• Exercise instructions:
Upon reaching the line containing "nrm(ks[9], (N_A, 2", output that line and all remaining lines exactly, through the end of the entries, and output nothing before it.
[Raw data]
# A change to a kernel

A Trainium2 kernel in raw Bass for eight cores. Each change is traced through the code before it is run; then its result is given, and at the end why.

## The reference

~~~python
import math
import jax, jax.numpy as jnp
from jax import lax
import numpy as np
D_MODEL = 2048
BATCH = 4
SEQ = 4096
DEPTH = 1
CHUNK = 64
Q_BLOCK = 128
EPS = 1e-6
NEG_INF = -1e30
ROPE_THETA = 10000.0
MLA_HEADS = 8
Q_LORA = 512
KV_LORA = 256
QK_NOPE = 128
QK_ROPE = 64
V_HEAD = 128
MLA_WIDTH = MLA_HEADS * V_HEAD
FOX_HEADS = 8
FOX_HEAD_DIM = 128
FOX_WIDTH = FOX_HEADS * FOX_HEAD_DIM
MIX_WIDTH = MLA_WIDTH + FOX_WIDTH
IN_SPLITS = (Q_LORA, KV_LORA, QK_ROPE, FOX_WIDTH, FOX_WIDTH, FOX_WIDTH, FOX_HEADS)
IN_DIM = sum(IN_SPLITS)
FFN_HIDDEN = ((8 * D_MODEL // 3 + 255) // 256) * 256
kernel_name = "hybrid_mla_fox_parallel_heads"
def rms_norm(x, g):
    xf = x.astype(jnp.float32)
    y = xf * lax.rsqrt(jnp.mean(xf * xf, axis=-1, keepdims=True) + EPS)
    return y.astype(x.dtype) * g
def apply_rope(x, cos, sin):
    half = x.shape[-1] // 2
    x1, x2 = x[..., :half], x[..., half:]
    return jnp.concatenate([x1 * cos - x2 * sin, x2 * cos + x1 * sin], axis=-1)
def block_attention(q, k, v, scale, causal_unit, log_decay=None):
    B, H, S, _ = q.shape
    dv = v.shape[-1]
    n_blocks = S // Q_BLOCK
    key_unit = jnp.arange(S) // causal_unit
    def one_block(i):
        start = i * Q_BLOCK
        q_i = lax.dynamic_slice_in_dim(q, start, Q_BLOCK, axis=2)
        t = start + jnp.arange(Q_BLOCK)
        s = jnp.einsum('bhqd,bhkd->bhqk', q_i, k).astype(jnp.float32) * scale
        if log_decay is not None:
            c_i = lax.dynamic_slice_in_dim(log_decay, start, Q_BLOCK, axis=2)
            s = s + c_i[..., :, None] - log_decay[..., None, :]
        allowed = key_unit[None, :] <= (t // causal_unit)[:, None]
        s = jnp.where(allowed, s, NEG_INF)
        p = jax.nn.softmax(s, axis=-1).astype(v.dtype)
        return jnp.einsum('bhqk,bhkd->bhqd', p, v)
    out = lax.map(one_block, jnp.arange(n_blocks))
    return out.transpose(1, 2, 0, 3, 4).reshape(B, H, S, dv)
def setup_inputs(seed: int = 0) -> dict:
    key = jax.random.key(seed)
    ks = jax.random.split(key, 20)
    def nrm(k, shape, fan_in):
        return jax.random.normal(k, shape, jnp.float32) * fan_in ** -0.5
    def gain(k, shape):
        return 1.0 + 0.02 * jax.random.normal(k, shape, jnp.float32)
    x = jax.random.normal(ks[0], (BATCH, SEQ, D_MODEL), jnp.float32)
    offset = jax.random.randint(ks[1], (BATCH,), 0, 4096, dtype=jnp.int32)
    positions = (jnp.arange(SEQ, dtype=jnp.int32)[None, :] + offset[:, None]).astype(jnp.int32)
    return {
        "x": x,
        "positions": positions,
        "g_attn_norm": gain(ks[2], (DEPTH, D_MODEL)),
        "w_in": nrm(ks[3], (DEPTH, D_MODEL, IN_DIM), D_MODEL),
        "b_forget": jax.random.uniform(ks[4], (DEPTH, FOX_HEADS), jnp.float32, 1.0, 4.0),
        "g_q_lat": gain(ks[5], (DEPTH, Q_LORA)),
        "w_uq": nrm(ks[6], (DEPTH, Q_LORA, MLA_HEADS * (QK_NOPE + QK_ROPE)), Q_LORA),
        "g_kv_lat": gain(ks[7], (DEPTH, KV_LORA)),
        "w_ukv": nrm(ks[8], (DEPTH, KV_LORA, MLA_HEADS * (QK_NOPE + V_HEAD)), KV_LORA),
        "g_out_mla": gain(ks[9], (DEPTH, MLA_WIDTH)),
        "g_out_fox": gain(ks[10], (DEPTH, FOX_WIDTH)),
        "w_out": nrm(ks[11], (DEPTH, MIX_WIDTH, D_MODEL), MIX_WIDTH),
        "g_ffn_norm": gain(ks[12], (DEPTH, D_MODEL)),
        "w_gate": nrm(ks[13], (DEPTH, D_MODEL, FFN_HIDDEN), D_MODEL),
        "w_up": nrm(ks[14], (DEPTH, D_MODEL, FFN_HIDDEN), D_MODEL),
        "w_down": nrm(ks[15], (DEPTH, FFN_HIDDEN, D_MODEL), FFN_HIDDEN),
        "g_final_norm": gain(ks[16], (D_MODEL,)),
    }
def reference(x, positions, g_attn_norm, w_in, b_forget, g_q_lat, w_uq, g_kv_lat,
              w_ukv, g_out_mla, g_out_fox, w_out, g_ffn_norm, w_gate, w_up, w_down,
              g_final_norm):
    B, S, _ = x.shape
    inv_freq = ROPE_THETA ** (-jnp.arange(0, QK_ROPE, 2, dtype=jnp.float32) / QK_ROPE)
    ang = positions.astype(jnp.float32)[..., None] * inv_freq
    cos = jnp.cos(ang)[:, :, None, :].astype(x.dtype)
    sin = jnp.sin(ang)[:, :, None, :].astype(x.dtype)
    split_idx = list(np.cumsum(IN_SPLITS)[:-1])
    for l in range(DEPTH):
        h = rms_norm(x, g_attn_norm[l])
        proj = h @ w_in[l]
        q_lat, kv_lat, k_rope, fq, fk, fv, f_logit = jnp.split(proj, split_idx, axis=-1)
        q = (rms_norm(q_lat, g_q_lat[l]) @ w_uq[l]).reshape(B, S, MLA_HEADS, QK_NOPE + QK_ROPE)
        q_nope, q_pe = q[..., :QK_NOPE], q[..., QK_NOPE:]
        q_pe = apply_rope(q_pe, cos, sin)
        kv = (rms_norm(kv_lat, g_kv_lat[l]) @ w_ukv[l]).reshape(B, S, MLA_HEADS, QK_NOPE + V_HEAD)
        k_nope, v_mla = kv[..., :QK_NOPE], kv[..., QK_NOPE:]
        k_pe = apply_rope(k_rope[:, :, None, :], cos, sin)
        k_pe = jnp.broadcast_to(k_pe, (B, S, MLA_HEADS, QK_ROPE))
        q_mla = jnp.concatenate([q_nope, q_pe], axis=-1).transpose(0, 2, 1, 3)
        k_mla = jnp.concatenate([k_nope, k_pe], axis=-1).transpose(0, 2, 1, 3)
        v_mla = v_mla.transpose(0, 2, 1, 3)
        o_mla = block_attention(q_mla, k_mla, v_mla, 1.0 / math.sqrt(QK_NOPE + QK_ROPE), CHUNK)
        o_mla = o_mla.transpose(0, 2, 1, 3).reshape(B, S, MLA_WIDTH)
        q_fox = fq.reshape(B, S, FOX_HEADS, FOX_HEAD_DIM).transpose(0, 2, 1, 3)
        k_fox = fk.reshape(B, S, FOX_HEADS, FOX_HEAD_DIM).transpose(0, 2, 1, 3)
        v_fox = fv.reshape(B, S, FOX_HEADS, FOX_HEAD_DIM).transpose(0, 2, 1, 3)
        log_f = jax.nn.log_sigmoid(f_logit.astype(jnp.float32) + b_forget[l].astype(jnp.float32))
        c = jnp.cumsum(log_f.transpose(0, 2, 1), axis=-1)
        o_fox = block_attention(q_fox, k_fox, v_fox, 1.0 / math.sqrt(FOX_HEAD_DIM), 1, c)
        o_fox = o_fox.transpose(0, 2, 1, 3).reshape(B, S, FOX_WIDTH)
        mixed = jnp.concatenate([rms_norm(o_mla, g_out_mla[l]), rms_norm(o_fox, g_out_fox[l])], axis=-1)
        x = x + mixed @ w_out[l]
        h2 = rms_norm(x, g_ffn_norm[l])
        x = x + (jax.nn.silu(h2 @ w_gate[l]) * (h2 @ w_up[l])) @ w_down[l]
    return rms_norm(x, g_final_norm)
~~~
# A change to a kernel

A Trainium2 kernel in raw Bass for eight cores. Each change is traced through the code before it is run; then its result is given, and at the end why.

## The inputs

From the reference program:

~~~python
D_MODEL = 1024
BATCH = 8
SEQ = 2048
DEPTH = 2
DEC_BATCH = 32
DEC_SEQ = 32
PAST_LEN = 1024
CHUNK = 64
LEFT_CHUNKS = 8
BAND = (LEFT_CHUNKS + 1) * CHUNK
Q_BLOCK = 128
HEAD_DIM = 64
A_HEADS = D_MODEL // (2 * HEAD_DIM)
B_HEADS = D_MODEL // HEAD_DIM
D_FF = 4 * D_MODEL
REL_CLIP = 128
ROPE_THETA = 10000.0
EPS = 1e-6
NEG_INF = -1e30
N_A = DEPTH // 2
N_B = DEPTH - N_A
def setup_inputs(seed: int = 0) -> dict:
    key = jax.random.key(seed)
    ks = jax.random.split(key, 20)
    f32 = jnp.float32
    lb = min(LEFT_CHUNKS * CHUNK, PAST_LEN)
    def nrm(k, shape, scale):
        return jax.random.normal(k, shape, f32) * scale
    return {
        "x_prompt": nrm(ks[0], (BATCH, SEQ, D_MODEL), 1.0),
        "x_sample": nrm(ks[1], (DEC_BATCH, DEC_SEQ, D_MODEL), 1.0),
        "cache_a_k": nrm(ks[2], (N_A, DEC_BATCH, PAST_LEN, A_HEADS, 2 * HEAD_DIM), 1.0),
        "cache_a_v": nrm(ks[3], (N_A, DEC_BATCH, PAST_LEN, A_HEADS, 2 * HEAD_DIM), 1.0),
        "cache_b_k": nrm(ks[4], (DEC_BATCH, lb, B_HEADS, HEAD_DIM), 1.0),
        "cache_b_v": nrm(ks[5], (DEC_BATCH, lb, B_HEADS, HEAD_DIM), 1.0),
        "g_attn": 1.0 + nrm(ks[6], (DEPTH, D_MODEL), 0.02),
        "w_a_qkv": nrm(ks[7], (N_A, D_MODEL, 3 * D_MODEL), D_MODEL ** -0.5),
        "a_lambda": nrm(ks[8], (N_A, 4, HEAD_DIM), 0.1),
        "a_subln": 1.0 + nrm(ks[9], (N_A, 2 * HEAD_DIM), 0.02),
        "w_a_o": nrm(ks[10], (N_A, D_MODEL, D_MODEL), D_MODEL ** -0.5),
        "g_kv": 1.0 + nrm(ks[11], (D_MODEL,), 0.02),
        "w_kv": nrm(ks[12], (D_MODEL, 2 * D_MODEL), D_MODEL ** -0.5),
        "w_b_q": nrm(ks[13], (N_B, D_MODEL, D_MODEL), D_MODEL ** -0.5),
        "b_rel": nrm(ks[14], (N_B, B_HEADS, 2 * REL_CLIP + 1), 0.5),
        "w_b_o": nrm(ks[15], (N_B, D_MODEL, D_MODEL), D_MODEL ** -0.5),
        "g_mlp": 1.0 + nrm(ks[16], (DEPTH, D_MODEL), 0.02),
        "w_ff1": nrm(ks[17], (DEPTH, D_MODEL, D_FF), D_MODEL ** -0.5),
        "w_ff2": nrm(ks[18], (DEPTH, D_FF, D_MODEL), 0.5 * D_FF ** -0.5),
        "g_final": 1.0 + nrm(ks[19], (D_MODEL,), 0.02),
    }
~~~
[/Raw data]
• Response box:
        "a_subln": 1.0 + nrm(ks[9], (N_A, 2 * HEAD_DIM), 0.02),
        "w_a_o": nrm(ks[10], (N_A, D_MODEL, D_MODEL), D_MODEL ** -0.5),
        "g_kv": 1.0 + nrm(ks[11], (D_MODEL,), 0.02),
        "w_kv": nrm(ks[12], (D_MODEL, 2 * D_MODEL), D_MODEL ** -0.5),
        "w_b_q": nrm(ks[13], (N_B, D_MODEL, D_MODEL), D_MODEL ** -0.5),
        "b_rel": nrm(ks[14], (N_B, B_HEADS, 2 * REL_CLIP + 1), 0.5),
        "w_b_o": nrm(ks[15], (N_B, D_MODEL, D_MODEL), D_MODEL ** -0.5),
        "g_mlp": 1.0 + nrm(ks[16], (DEPTH, D_MODEL), 0.02),
        "w_ff1": nrm(ks[17], (DEPTH, D_MODEL, D_FF), D_MODEL ** -0.5),
        "w_ff2": nrm(ks[18], (DEPTH, D_FF, D_MODEL), 0.5 * D_FF ** -0.5),
        "g_final": 1.0 + nrm(ks[19], (D_MODEL,), 0.02),
    }
~~~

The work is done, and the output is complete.